=== Begin Enclosure ===
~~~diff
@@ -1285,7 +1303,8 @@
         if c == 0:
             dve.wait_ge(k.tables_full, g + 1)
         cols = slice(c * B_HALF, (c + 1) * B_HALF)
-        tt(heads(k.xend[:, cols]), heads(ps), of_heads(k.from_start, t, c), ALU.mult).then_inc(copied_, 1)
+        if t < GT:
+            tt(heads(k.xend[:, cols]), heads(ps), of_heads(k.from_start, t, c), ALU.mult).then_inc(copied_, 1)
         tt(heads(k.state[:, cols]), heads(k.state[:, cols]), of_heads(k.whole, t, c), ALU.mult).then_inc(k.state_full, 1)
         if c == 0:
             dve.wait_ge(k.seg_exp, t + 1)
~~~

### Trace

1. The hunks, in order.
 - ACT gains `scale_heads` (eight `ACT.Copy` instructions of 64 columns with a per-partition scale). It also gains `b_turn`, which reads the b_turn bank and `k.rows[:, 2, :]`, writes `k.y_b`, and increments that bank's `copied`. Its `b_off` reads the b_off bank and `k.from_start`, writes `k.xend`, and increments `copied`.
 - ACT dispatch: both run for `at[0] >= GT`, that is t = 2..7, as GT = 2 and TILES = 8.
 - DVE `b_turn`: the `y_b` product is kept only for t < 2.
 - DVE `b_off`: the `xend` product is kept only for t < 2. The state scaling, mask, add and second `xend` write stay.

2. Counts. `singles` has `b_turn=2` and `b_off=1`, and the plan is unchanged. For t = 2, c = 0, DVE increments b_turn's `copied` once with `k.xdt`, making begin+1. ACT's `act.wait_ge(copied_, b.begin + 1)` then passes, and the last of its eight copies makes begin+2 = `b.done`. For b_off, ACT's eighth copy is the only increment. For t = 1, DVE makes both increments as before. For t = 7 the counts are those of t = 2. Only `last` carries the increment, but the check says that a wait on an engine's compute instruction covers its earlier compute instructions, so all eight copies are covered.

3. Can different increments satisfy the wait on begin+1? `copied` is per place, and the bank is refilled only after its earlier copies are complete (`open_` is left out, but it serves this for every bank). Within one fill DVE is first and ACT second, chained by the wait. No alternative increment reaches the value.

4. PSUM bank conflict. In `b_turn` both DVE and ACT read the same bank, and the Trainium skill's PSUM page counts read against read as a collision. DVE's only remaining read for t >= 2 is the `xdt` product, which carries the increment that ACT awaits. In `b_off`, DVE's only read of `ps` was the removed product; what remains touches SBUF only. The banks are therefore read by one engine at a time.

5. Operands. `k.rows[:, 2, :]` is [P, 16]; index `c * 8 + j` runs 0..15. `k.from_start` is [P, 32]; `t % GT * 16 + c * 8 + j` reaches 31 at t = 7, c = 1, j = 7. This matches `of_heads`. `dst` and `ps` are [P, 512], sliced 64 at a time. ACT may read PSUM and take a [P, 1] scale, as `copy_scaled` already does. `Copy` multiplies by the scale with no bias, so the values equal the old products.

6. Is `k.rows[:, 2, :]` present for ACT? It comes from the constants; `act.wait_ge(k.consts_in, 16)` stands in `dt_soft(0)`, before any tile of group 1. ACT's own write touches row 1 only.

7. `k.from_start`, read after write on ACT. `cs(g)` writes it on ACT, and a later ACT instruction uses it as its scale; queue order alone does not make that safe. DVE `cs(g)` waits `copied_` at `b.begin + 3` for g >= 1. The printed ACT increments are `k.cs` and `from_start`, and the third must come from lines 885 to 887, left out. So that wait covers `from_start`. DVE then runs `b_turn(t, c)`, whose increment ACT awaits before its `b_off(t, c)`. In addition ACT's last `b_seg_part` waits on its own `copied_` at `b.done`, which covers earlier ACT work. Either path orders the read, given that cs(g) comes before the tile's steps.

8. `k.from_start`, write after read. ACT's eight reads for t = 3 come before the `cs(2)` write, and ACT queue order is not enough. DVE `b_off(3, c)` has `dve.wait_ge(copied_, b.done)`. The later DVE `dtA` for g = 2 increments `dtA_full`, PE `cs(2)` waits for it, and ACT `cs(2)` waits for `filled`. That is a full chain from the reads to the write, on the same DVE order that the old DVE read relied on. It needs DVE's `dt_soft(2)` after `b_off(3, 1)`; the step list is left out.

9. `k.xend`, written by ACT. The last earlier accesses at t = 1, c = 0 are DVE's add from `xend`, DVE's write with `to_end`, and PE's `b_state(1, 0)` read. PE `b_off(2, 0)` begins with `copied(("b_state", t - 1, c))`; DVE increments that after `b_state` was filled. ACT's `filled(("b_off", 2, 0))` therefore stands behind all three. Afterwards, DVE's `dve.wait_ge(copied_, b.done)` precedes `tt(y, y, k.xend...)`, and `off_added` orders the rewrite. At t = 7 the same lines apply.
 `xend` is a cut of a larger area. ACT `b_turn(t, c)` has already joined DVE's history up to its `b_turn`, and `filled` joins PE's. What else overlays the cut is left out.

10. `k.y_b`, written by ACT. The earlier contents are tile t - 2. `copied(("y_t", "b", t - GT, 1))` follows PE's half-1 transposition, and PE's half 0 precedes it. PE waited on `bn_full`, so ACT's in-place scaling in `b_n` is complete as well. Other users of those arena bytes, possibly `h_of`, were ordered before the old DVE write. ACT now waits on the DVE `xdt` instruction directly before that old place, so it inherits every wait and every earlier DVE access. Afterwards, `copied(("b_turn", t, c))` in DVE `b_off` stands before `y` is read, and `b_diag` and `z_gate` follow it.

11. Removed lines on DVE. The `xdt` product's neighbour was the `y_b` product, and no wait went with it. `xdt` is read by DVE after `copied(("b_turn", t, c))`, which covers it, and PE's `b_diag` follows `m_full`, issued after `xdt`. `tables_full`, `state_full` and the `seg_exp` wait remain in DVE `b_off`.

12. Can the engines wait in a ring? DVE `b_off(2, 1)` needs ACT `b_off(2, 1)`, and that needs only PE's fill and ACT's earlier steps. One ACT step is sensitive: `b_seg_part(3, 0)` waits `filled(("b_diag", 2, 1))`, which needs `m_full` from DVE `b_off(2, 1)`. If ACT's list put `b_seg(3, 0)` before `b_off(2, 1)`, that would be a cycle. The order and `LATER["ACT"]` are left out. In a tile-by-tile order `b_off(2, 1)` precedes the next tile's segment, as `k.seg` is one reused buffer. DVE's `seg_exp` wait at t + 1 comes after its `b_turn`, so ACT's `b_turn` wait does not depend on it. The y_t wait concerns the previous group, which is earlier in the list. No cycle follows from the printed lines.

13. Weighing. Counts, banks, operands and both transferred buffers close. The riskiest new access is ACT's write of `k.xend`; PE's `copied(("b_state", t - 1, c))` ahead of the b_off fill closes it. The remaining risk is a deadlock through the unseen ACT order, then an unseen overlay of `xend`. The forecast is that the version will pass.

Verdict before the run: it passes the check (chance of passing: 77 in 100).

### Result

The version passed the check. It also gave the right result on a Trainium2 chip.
=== End Enclosure ===
EXERCISE DESCRIPTION =
Copy out each line from the preceding entries that mentions the word "scaling".

REPLY =
 - DVE `b_off`: the `xend` product is kept only for t < 2. The state scaling, mask, add and second `xend` write stay.
10. `k.y_b`, written by ACT. The earlier contents are tile t - 2. `copied(("y_t", "b", t - GT, 1))` follows PE's half-1 transposition, and PE's half 0 precedes it. PE waited on `bn_full`, so ACT's in-place scaling in `b_n` is complete as well. Other users of those arena bytes, possibly `h_of`, were ordered before the old DVE write. ACT now waits on the DVE `xdt` instruction directly before that old place, so it inherits every wait and every earlier DVE access. Afterwards, `copied(("b_turn", t, c))` in DVE `b_off` stands before `y` is read, and `b_diag` and `z_gate` follow it.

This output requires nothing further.